#### Records for the exercise:
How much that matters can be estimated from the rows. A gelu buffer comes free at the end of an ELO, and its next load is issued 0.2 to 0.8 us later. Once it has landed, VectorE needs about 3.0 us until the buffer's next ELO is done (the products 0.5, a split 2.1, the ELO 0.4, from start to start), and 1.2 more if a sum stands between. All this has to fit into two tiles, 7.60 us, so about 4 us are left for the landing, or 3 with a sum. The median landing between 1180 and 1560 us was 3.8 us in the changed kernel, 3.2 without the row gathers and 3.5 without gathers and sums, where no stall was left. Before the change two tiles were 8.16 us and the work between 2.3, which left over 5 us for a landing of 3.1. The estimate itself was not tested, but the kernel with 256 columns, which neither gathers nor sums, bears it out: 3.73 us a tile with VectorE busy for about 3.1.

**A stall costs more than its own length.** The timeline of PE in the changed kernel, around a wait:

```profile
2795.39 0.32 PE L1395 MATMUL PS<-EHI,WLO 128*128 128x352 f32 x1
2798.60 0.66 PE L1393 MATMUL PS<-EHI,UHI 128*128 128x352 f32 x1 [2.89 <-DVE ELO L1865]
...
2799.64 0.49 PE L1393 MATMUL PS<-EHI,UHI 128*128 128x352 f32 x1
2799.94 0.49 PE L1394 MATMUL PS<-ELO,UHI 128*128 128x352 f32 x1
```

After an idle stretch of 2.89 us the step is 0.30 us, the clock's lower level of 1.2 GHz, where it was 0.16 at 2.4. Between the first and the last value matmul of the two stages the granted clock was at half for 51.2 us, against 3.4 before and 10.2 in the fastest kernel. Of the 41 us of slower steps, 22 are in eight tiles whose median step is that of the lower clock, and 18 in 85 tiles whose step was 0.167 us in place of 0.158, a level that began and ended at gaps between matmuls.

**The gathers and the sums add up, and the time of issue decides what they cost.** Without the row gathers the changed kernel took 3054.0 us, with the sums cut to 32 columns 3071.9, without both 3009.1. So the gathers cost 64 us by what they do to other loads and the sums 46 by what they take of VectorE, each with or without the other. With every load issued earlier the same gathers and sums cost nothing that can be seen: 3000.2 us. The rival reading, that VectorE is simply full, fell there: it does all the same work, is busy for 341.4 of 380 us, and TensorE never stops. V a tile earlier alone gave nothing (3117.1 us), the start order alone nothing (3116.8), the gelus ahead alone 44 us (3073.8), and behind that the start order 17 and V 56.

#### Try it:
With "more" as the string to find, copy every line of the records that holds it.

#### Solution to this exercise:
How much that matters can be estimated from the rows. A gelu buffer comes free at the end of an ELO, and its next load is issued 0.2 to 0.8 us later. Once it has landed, VectorE needs about 3.0 us until the buffer's next ELO is done (the products 0.5, a split 2.1, the ELO 0.4, from start to start), and 1.2 more if a sum stands between. All this has to fit into two tiles, 7.60 us, so about 4 us are left for the landing, or 3 with a sum. The median landing between 1180 and 1560 us was 3.8 us in the changed kernel, 3.2 without the row gathers and 3.5 without gathers and sums, where no stall was left. Before the change two tiles were 8.16 us and the work between 2.3, which left over 5 us for a landing of 3.1. The estimate itself was not tested, but the kernel with 256 columns, which neither gathers nor sums, bears it out: 3.73 us a tile with VectorE busy for about 3.1.
**A stall costs more than its own length.** The timeline of PE in the changed kernel, around a wait:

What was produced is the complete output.